■ **What to produce**
State the number of lines in the following data that contain the string "bhde", and nothing else.

Dataset entries:

╔══

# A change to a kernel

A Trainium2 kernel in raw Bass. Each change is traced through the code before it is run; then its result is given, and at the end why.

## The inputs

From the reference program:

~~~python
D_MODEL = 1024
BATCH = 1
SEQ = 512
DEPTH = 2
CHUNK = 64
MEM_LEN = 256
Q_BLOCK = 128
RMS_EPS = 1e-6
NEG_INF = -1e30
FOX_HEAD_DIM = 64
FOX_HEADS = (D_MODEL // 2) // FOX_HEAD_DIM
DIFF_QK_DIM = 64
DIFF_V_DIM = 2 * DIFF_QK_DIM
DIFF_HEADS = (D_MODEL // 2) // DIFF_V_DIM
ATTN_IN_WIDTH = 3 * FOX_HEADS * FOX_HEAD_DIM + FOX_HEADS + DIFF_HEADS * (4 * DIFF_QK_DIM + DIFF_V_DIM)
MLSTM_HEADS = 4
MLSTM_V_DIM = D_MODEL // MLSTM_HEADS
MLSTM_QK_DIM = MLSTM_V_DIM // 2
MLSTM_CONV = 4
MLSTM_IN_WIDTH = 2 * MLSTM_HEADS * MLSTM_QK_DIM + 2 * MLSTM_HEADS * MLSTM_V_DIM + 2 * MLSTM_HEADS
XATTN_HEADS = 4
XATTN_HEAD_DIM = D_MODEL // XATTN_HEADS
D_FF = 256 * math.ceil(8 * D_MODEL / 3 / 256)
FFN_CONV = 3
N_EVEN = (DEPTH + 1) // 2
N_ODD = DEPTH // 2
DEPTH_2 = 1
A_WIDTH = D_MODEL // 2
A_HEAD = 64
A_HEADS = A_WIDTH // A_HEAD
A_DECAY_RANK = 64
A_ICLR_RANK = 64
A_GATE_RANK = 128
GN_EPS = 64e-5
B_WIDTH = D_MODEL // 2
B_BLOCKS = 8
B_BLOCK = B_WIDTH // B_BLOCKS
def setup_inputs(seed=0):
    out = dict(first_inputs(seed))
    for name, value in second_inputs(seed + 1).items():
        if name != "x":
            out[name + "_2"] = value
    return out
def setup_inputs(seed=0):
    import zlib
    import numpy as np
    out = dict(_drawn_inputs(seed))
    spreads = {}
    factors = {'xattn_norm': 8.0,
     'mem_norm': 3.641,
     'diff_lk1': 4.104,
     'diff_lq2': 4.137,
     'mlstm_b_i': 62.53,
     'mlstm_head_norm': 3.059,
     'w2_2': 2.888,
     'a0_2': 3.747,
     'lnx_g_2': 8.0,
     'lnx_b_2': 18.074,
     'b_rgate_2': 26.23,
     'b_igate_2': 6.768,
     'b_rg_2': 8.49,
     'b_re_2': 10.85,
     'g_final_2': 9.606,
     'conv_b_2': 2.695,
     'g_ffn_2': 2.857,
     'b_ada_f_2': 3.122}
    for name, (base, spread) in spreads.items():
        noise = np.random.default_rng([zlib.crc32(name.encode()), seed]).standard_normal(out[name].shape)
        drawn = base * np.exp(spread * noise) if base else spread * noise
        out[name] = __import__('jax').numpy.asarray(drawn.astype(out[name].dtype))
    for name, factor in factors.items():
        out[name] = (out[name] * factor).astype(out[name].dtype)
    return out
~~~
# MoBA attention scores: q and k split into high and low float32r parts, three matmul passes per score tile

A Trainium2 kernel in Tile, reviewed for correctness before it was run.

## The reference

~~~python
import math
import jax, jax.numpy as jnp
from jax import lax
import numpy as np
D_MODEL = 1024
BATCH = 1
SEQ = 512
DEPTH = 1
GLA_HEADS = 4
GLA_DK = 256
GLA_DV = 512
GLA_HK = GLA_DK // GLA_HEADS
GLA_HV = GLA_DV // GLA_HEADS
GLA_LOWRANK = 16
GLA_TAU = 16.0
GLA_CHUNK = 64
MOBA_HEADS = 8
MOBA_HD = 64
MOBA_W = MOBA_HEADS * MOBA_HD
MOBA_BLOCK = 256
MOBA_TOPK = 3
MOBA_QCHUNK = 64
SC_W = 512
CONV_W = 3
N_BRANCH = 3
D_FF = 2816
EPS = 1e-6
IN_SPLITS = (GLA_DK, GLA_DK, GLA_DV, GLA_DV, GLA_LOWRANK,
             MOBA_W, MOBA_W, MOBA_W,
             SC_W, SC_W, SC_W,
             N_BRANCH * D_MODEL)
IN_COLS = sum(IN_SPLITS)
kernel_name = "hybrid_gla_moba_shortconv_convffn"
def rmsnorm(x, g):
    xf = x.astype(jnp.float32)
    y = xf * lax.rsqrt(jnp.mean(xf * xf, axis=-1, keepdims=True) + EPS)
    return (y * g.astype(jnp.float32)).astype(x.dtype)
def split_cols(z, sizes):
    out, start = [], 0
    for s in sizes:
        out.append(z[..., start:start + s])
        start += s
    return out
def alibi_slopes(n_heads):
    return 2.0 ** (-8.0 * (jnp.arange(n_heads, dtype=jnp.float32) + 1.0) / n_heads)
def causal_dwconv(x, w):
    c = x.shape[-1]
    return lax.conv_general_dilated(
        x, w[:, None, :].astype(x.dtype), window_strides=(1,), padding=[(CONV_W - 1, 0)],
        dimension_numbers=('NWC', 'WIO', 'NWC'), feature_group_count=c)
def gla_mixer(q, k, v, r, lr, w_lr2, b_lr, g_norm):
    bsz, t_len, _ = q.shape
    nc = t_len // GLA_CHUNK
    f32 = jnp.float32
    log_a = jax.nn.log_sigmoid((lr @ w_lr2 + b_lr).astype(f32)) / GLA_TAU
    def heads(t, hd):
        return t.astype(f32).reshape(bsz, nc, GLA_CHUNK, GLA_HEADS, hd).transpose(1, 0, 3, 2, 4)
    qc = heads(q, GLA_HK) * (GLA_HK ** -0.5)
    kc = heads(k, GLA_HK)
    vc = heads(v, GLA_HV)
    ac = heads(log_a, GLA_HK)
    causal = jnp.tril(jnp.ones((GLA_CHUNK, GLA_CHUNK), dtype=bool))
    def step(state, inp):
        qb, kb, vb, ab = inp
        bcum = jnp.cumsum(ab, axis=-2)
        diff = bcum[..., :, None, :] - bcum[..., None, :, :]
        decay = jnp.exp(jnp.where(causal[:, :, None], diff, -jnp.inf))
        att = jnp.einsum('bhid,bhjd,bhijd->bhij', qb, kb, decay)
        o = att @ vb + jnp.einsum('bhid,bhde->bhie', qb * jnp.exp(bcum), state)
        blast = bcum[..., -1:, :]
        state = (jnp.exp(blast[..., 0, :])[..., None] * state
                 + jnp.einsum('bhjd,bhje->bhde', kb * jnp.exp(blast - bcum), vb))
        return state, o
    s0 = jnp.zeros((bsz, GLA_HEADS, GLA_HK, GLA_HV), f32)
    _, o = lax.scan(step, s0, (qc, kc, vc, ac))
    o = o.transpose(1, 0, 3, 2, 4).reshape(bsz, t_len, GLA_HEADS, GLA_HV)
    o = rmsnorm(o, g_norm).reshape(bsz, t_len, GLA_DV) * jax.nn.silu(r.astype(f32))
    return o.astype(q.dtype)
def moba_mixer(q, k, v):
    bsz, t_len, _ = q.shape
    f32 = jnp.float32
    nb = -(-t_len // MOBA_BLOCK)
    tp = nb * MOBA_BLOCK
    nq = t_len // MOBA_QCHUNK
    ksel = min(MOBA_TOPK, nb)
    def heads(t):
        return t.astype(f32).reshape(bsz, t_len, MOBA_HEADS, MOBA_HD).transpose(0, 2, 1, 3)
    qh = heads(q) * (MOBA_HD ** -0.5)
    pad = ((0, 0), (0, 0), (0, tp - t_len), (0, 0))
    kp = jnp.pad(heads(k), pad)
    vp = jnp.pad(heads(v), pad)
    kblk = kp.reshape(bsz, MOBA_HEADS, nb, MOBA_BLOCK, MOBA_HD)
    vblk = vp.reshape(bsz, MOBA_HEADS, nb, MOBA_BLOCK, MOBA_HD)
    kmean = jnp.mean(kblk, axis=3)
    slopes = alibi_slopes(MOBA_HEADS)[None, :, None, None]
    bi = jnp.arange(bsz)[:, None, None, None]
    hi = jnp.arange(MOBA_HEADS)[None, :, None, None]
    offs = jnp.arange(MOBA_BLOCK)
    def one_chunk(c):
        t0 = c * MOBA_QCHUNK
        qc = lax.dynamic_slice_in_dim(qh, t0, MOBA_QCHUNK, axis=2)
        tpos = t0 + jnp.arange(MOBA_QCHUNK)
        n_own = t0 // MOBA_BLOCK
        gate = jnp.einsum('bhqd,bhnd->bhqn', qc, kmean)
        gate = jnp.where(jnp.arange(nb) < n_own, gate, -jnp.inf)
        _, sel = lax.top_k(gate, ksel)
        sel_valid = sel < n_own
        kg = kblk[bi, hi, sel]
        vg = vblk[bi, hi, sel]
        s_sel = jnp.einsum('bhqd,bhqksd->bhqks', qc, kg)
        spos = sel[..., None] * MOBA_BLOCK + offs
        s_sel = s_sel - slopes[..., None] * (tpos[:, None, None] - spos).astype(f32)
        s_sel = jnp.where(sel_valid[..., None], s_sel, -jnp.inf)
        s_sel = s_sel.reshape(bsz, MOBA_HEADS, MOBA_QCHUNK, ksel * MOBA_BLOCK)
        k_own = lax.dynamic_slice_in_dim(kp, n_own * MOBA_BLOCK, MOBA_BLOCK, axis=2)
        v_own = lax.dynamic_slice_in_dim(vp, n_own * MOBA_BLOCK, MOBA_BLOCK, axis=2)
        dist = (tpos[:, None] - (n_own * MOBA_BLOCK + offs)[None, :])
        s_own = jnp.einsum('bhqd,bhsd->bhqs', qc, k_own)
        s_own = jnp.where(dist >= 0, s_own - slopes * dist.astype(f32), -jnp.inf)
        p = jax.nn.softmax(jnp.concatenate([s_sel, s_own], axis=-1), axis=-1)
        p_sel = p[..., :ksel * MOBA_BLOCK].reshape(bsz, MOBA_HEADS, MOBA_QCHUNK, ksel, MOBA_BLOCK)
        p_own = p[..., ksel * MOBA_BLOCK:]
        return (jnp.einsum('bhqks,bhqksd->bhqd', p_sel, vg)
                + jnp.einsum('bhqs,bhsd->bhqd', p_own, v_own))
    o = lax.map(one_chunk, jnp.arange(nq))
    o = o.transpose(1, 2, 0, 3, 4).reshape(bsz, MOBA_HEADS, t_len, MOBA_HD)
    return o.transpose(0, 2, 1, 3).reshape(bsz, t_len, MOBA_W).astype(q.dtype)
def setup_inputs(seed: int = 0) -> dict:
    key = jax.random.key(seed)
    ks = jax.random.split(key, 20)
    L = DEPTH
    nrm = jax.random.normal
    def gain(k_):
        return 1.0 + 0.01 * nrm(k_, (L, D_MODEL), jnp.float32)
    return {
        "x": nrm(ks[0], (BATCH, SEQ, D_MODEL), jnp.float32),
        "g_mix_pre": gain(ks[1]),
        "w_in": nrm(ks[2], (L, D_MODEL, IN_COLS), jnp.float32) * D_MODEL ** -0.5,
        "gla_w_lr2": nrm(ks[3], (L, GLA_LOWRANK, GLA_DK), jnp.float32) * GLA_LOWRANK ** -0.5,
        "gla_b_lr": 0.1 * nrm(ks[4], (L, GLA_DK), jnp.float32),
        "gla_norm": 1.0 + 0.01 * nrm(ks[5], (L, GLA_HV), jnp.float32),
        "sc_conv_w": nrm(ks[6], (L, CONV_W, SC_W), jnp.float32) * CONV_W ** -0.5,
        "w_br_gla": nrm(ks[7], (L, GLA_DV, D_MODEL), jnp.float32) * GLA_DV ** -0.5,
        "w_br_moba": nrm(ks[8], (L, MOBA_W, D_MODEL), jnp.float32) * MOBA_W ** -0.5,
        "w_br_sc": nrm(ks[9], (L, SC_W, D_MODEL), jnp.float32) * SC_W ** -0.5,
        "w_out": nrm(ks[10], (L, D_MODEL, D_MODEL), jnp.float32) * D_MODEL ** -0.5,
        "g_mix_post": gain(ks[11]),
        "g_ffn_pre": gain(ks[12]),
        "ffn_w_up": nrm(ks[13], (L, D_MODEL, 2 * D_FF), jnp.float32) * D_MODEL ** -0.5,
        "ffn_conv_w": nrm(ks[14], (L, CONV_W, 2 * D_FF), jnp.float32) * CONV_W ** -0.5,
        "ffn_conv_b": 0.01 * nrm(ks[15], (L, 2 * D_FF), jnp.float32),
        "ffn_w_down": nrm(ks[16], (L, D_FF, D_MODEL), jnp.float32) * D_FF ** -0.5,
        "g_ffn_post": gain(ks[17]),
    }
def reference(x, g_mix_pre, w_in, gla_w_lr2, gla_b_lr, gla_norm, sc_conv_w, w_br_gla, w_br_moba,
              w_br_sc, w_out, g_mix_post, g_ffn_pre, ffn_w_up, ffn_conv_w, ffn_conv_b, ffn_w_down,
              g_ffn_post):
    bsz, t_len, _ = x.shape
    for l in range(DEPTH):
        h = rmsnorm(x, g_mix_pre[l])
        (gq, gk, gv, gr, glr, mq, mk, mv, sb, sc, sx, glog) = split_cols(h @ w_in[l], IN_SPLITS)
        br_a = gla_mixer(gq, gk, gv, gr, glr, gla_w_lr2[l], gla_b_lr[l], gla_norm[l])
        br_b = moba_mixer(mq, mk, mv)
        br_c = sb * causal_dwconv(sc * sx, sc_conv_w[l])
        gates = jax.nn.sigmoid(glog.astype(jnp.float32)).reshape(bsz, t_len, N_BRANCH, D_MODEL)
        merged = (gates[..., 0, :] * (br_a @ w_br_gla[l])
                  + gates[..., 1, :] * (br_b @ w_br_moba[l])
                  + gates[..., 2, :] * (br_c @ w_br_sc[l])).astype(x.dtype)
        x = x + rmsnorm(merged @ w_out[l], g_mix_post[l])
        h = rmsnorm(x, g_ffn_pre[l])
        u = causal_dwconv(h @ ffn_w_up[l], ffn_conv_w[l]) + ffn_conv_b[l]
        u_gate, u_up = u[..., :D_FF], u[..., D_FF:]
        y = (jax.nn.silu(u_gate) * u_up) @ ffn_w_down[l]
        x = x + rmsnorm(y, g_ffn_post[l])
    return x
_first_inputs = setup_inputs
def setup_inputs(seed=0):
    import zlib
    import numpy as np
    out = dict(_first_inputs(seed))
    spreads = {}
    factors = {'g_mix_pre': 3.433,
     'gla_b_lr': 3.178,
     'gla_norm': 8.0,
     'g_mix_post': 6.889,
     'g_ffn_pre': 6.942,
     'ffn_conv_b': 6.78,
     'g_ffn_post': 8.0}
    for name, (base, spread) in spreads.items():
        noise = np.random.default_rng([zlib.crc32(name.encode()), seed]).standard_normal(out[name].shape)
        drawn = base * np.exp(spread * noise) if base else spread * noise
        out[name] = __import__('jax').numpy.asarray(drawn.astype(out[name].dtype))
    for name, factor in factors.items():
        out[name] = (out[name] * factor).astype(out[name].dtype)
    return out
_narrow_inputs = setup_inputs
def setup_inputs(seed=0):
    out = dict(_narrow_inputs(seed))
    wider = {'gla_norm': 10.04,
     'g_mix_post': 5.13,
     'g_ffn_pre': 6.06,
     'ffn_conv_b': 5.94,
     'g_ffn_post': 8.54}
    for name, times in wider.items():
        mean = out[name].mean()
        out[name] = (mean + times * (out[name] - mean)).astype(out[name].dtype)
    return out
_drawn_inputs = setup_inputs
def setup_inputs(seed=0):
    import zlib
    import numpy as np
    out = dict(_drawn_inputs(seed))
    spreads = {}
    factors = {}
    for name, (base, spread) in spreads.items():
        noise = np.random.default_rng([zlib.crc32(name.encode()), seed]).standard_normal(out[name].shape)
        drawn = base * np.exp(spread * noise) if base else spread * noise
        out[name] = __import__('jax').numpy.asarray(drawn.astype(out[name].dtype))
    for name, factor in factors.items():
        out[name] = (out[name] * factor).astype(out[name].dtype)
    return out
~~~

╚══

■ **Task answer**
2